EXERCISE
Where a line below includes the word "pstage", copy that line.

TASK INPUTS

BEGIN

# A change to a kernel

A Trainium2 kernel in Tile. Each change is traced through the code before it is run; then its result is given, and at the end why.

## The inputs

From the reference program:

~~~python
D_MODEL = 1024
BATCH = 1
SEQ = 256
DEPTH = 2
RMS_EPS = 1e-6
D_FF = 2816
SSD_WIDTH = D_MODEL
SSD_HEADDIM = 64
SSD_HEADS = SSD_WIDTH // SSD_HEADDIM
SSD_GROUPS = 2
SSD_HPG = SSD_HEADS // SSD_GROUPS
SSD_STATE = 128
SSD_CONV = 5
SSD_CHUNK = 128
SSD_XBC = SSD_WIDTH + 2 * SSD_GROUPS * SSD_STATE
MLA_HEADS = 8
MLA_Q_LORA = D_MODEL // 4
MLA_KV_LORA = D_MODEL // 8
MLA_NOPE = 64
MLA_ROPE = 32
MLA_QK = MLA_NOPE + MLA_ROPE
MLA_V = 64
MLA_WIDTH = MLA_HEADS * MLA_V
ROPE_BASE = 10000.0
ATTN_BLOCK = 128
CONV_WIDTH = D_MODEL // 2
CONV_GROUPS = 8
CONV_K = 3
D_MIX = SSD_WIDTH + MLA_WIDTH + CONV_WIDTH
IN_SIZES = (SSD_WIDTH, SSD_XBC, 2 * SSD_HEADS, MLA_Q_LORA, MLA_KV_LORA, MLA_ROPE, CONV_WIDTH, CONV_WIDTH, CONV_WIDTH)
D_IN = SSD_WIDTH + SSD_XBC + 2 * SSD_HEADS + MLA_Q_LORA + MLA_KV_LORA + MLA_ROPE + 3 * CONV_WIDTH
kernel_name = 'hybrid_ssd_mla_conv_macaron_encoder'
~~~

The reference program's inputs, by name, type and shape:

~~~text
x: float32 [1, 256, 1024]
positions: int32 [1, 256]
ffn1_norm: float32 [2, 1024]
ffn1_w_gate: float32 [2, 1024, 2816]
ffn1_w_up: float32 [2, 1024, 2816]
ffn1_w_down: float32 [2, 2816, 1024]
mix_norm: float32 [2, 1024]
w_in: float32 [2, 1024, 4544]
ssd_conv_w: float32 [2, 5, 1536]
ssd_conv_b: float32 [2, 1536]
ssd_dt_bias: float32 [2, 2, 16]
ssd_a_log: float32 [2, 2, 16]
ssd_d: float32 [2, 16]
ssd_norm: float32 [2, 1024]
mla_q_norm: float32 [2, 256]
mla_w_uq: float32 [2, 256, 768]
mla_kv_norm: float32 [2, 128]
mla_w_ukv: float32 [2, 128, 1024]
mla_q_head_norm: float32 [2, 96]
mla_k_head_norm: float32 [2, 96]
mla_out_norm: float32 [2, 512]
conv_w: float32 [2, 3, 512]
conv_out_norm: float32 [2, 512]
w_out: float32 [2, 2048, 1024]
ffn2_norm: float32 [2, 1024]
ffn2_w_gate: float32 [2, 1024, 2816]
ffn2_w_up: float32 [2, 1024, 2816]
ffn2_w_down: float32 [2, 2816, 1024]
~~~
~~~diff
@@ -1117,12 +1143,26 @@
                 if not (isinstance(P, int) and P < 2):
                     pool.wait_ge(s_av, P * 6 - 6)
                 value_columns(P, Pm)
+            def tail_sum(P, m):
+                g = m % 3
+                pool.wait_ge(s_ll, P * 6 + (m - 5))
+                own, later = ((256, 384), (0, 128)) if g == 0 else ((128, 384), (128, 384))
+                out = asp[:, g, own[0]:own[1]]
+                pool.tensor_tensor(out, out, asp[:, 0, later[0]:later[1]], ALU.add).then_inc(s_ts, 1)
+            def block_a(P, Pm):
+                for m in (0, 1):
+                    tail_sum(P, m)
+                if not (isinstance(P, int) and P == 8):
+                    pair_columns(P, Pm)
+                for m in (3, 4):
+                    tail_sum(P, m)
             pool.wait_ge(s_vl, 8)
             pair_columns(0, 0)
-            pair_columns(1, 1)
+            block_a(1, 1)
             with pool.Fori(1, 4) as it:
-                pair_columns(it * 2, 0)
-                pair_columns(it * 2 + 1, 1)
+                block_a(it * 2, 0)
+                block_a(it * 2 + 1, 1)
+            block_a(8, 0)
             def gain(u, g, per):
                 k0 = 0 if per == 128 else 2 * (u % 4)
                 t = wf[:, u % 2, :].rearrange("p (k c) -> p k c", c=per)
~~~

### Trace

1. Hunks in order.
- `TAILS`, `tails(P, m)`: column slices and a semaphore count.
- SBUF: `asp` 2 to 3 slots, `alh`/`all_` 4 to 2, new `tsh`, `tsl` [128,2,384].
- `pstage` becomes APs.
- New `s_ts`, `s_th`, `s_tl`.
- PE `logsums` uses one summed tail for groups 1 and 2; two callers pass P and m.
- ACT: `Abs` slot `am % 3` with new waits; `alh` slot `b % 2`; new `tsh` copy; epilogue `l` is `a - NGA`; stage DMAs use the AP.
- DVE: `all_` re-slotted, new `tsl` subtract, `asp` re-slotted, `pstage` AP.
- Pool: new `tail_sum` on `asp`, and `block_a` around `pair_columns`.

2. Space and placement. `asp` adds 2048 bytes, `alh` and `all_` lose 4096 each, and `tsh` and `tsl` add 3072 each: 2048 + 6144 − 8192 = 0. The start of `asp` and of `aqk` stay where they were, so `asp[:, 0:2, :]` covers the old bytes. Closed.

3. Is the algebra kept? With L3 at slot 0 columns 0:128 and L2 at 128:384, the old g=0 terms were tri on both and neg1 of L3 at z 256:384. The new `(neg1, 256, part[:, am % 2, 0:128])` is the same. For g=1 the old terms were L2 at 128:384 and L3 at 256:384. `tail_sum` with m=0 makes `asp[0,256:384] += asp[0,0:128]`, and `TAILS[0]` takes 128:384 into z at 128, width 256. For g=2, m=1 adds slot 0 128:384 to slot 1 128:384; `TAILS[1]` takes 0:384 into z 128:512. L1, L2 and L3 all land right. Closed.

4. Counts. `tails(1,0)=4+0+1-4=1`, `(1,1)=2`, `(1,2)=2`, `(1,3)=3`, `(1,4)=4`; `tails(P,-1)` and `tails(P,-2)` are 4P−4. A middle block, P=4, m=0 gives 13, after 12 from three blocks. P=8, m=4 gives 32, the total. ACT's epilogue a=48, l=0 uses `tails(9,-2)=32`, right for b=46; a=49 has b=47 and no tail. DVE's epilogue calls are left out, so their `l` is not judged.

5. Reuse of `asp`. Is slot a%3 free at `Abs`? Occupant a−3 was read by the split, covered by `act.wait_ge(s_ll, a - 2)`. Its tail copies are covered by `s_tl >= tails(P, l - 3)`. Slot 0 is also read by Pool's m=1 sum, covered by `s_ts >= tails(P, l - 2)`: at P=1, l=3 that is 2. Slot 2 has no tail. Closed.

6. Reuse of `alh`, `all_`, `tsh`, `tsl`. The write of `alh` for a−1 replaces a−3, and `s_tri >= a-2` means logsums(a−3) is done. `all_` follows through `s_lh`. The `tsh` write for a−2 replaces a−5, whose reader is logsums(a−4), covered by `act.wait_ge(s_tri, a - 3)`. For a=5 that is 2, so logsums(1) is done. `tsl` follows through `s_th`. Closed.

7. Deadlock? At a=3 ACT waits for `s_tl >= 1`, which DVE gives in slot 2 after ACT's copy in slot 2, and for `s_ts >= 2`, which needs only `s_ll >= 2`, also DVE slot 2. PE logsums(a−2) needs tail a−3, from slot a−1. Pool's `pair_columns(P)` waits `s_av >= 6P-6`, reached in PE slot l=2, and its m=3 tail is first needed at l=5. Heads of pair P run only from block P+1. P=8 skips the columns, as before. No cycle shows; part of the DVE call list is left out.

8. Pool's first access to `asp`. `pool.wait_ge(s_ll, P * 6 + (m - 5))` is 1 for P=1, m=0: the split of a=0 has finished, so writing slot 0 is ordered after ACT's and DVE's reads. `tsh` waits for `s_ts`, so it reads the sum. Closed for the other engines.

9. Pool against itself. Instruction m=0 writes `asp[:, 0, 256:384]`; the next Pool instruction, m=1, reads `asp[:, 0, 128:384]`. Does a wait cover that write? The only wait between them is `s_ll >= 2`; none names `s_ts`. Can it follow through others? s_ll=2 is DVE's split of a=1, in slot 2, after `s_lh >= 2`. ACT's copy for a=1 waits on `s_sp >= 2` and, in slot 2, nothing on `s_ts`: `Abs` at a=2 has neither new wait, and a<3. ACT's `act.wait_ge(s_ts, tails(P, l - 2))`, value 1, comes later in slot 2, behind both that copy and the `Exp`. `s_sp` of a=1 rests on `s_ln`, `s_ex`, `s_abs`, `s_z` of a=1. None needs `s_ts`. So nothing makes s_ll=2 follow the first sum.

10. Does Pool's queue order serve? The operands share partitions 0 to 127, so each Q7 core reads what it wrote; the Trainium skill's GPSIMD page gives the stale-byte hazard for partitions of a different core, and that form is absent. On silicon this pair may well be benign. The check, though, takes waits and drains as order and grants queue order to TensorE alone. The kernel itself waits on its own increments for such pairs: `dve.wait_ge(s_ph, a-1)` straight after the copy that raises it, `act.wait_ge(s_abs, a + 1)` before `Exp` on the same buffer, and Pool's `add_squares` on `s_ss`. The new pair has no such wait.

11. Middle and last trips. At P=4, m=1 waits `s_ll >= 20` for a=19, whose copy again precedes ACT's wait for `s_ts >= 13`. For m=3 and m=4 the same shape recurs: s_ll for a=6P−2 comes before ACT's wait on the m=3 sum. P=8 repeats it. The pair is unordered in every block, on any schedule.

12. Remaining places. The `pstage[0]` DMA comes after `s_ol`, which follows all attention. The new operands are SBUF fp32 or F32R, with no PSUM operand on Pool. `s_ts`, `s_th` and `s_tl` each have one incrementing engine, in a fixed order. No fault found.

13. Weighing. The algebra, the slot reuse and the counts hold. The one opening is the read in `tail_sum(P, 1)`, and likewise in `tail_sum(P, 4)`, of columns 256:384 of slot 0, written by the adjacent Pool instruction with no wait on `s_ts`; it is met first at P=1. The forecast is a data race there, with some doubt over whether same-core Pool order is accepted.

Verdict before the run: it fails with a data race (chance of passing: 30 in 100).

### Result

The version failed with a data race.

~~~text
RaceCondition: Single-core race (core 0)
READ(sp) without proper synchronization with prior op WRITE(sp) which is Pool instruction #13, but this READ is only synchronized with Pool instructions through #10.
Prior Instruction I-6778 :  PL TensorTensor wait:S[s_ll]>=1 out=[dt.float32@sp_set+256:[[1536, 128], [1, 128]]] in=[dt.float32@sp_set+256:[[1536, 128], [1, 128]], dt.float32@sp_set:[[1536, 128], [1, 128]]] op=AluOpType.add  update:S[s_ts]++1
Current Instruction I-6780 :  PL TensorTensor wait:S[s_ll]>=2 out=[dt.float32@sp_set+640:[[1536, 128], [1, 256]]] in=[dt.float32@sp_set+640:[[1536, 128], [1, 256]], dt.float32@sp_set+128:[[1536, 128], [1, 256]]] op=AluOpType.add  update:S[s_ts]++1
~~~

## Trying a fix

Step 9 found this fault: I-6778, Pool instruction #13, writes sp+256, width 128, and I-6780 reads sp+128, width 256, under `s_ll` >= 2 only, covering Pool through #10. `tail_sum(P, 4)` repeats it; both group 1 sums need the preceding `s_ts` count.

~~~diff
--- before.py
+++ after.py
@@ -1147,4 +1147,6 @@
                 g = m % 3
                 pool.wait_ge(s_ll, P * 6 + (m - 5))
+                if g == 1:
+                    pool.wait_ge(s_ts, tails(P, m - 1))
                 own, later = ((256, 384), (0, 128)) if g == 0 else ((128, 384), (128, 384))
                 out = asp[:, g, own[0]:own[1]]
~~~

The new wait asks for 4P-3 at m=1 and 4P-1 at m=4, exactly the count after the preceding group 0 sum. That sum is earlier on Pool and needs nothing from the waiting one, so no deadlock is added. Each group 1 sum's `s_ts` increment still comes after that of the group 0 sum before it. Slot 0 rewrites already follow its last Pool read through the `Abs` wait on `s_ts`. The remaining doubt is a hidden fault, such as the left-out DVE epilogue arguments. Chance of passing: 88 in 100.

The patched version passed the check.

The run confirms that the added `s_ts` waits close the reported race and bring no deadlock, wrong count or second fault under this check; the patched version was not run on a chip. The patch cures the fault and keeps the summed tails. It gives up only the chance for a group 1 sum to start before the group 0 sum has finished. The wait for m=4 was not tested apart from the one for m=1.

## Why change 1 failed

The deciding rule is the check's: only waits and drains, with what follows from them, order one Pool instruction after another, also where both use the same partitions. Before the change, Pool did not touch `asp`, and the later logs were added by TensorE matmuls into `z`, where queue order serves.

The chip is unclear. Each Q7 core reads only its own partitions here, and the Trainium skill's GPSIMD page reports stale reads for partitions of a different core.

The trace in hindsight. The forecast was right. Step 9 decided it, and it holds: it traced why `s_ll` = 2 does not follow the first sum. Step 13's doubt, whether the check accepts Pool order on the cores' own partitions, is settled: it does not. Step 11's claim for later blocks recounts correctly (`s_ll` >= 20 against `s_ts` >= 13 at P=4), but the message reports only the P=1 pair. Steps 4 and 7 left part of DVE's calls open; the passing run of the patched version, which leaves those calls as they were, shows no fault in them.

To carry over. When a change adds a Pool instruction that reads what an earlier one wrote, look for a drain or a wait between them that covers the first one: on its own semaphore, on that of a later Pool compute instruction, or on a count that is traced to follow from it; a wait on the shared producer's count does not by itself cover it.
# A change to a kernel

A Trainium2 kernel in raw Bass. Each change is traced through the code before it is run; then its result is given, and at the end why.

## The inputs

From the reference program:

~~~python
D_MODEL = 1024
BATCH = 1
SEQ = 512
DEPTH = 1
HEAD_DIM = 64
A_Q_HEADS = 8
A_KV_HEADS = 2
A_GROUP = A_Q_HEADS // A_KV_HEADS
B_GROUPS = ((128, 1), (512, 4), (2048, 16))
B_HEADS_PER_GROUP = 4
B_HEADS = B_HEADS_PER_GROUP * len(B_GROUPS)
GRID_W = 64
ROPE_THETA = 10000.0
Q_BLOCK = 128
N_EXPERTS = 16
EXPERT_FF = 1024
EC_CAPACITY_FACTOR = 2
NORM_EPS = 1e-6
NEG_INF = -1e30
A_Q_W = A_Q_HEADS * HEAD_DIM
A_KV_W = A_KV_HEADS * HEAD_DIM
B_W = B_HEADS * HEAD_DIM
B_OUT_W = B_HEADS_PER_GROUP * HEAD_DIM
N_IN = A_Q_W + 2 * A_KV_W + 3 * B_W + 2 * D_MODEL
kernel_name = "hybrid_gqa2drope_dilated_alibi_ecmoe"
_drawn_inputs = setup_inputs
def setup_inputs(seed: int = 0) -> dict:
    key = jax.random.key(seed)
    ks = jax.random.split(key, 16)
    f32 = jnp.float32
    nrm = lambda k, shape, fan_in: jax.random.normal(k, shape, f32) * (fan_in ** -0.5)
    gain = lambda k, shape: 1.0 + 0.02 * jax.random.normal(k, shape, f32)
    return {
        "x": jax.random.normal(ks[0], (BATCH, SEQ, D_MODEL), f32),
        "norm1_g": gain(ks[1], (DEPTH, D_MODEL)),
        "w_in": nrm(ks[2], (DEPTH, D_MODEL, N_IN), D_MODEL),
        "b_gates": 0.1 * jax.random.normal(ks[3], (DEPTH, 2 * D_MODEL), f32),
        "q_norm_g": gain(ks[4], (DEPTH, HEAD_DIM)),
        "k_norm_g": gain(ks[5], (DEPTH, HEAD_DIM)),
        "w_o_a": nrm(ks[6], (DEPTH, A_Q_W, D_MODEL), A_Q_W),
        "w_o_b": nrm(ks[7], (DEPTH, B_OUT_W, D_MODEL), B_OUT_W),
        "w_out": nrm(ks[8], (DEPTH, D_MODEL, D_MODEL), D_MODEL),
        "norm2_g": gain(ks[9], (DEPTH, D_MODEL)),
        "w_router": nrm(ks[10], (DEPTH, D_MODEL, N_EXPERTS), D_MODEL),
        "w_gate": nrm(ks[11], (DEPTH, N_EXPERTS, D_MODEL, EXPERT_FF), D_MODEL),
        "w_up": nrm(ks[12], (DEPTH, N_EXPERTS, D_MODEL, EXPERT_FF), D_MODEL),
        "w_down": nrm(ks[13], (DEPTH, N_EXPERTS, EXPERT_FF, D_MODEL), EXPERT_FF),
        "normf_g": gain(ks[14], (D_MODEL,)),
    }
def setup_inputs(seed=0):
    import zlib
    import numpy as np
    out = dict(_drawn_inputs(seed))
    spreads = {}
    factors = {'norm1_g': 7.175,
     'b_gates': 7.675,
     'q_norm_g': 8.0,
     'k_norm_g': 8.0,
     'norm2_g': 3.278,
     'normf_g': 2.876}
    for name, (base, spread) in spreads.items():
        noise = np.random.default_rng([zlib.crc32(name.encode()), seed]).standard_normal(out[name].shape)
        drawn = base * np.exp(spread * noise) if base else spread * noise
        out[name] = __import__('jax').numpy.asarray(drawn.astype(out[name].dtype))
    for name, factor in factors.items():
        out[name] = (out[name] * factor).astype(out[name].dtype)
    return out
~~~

END

TASK OUTPUT
- `pstage` becomes APs.
- DVE: `all_` re-slotted, new `tsl` subtract, `asp` re-slotted, `pstage` AP.
12. Remaining places. The `pstage[0]` DMA comes after `s_ol`, which follows all attention. The new operands are SBUF fp32 or F32R, with no PSUM operand on Pool. `s_ts`, `s_th` and `s_tl` each have one incrementing engine, in a fixed order. No fault found.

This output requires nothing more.